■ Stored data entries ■
*** Block opens ***

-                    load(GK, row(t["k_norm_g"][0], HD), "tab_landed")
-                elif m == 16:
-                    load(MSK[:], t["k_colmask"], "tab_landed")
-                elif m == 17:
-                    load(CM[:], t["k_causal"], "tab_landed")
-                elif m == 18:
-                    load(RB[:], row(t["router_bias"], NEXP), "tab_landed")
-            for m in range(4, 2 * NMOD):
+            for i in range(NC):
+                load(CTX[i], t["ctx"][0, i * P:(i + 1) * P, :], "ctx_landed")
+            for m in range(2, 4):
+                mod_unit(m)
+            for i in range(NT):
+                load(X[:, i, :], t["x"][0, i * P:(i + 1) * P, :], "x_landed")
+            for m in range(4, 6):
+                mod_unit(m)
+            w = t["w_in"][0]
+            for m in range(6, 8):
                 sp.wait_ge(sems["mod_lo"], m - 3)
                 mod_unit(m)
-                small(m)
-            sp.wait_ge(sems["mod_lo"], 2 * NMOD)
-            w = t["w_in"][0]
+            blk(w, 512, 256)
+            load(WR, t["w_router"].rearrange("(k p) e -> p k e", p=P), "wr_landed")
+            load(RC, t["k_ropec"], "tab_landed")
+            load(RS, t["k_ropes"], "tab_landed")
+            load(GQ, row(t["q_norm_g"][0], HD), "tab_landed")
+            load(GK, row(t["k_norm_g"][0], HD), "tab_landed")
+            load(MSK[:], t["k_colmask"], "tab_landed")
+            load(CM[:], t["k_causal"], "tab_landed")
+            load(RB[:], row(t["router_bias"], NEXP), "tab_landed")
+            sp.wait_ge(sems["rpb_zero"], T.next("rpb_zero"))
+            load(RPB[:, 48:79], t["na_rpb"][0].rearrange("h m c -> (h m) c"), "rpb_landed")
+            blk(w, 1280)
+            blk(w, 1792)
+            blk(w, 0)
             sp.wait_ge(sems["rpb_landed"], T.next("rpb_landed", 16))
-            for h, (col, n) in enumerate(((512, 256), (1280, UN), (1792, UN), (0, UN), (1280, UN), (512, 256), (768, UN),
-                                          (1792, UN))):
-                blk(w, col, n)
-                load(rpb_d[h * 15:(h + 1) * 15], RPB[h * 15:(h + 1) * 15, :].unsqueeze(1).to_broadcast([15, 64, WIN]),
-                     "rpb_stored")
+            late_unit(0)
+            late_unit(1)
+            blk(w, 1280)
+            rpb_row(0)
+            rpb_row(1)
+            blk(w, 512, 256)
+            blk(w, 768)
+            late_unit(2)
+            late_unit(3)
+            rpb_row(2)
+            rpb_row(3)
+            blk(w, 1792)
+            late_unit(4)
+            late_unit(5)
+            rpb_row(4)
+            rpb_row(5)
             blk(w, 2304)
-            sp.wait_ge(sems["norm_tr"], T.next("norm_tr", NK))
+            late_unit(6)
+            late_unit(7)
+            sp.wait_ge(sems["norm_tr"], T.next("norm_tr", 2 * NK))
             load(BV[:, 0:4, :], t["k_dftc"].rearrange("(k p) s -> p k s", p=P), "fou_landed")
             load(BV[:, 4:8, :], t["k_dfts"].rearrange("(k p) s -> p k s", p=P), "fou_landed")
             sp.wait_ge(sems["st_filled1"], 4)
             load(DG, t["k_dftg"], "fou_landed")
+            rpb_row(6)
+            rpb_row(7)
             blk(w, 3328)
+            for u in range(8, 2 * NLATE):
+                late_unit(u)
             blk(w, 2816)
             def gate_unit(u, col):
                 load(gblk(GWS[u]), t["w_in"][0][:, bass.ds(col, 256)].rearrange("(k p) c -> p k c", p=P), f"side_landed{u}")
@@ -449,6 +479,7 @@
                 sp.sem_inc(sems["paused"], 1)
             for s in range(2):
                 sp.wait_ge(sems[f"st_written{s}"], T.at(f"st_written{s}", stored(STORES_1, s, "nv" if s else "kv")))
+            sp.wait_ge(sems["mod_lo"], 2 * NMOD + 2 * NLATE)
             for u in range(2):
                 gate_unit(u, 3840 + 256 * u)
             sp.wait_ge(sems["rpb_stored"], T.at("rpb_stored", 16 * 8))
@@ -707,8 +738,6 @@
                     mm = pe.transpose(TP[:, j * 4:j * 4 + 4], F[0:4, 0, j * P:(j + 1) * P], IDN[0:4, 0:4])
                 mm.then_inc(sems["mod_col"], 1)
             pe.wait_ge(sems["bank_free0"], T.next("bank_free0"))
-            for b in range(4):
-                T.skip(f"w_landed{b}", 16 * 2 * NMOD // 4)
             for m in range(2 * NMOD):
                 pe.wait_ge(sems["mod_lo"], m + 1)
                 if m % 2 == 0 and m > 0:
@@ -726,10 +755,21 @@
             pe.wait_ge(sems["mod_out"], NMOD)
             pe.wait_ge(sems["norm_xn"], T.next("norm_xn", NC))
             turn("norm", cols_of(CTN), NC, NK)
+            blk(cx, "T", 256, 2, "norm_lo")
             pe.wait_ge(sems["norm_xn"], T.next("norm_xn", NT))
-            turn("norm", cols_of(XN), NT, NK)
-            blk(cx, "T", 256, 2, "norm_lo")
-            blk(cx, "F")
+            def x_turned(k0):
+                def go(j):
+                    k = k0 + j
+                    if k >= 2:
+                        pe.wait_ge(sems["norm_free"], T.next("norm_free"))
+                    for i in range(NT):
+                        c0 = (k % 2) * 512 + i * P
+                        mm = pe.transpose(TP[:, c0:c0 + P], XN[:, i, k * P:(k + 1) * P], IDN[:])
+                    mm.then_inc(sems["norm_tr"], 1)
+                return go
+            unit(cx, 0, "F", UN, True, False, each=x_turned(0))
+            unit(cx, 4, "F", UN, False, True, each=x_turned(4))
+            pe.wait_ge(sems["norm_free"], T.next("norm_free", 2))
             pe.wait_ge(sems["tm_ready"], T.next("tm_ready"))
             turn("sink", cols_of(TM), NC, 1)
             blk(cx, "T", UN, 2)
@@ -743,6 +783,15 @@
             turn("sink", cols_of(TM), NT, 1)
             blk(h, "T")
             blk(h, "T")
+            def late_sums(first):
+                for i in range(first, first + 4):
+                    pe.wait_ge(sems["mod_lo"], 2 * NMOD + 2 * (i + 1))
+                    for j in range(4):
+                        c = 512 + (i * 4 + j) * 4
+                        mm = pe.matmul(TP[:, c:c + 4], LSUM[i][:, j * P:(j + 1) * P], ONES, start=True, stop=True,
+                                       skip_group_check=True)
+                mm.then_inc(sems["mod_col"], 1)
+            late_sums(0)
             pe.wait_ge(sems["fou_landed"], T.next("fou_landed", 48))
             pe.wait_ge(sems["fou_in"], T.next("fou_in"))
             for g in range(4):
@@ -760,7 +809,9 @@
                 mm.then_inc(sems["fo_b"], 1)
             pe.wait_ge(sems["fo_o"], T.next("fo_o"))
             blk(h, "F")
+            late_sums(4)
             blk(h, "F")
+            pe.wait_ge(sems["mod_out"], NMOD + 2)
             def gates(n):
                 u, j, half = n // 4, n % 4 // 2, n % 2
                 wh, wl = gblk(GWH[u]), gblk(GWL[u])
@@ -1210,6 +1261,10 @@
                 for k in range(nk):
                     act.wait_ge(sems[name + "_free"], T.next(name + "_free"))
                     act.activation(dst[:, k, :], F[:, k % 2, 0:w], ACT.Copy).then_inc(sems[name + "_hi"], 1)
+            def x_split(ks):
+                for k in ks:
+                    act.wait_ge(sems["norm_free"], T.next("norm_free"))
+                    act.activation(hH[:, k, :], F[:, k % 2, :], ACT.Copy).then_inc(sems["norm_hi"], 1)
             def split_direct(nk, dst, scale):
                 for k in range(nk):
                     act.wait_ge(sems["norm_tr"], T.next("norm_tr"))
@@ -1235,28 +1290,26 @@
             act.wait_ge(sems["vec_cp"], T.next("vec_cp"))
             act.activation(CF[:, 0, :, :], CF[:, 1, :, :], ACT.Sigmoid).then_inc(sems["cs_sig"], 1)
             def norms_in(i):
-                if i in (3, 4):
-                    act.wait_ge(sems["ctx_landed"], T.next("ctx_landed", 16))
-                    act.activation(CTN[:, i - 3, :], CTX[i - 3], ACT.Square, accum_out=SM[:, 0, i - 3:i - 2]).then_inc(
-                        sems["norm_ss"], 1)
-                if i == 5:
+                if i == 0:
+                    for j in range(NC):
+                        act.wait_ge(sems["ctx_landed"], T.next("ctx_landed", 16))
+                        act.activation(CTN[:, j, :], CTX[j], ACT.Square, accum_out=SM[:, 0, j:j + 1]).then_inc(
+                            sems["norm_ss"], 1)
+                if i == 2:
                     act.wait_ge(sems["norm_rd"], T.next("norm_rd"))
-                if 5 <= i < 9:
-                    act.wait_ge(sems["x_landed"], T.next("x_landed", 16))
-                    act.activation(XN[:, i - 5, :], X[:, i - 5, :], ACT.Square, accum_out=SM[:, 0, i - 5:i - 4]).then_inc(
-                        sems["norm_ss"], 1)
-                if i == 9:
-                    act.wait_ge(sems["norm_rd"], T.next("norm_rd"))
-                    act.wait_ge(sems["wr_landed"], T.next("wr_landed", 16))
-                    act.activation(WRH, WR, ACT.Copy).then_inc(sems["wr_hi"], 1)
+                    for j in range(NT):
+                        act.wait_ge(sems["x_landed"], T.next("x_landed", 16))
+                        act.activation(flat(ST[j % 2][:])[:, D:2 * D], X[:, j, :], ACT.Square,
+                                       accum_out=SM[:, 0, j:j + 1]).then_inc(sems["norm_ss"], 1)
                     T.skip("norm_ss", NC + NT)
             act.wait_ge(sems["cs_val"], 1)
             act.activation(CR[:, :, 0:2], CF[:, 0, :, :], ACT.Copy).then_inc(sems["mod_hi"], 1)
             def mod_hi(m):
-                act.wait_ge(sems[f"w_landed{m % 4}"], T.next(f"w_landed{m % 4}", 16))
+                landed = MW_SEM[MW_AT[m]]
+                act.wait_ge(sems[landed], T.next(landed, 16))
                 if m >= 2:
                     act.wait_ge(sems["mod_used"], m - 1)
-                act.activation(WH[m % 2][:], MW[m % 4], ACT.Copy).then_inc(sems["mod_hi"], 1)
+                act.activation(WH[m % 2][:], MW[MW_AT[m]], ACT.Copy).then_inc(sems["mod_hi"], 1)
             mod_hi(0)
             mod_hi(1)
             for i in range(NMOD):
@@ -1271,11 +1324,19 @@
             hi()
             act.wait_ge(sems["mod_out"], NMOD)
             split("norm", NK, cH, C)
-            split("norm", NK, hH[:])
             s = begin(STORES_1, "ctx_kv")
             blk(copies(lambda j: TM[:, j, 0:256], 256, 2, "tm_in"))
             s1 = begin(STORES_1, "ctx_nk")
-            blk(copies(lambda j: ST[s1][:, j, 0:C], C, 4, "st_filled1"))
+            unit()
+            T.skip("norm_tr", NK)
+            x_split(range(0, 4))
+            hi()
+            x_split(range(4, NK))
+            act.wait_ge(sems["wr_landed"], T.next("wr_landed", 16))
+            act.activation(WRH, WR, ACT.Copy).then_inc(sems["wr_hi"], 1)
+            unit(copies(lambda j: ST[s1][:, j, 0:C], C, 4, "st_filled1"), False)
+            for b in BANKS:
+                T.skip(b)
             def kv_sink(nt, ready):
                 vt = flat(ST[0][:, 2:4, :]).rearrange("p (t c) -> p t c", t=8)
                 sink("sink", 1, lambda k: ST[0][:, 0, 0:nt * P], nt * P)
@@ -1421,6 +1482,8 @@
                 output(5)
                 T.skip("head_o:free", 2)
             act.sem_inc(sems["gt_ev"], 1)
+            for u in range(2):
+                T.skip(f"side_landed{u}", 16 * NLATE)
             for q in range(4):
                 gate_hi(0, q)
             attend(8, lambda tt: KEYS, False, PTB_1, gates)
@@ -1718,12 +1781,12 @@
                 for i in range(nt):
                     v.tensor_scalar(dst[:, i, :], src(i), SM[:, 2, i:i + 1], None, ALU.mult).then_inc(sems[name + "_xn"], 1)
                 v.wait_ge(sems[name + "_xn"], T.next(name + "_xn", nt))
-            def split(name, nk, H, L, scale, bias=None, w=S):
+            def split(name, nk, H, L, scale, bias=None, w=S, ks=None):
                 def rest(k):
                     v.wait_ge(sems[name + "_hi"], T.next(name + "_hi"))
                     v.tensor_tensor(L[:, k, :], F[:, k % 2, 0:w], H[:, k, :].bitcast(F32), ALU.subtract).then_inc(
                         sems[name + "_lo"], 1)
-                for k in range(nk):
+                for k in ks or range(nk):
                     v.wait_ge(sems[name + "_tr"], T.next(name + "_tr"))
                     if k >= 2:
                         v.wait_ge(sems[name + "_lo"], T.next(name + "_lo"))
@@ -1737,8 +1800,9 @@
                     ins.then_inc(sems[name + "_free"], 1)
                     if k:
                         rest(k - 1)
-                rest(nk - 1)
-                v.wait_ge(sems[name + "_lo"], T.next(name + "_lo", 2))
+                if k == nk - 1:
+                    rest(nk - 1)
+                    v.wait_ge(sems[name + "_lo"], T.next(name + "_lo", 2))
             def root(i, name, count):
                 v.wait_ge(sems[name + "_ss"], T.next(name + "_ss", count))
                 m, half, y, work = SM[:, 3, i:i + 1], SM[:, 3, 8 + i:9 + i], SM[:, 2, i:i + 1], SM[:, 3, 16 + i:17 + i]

*** Block closes ***

■ Exercise directions ■
If a line in the records contains the string "lambda", copy it out.

■ Output below ■
             blk(copies(lambda j: TM[:, j, 0:256], 256, 2, "tm_in"))
-            blk(copies(lambda j: ST[s1][:, j, 0:C], C, 4, "st_filled1"))
+            unit(copies(lambda j: ST[s1][:, j, 0:C], C, 4, "st_filled1"), False)
                 sink("sink", 1, lambda k: ST[0][:, 0, 0:nt * P], nt * P)
             attend(8, lambda tt: KEYS, False, PTB_1, gates)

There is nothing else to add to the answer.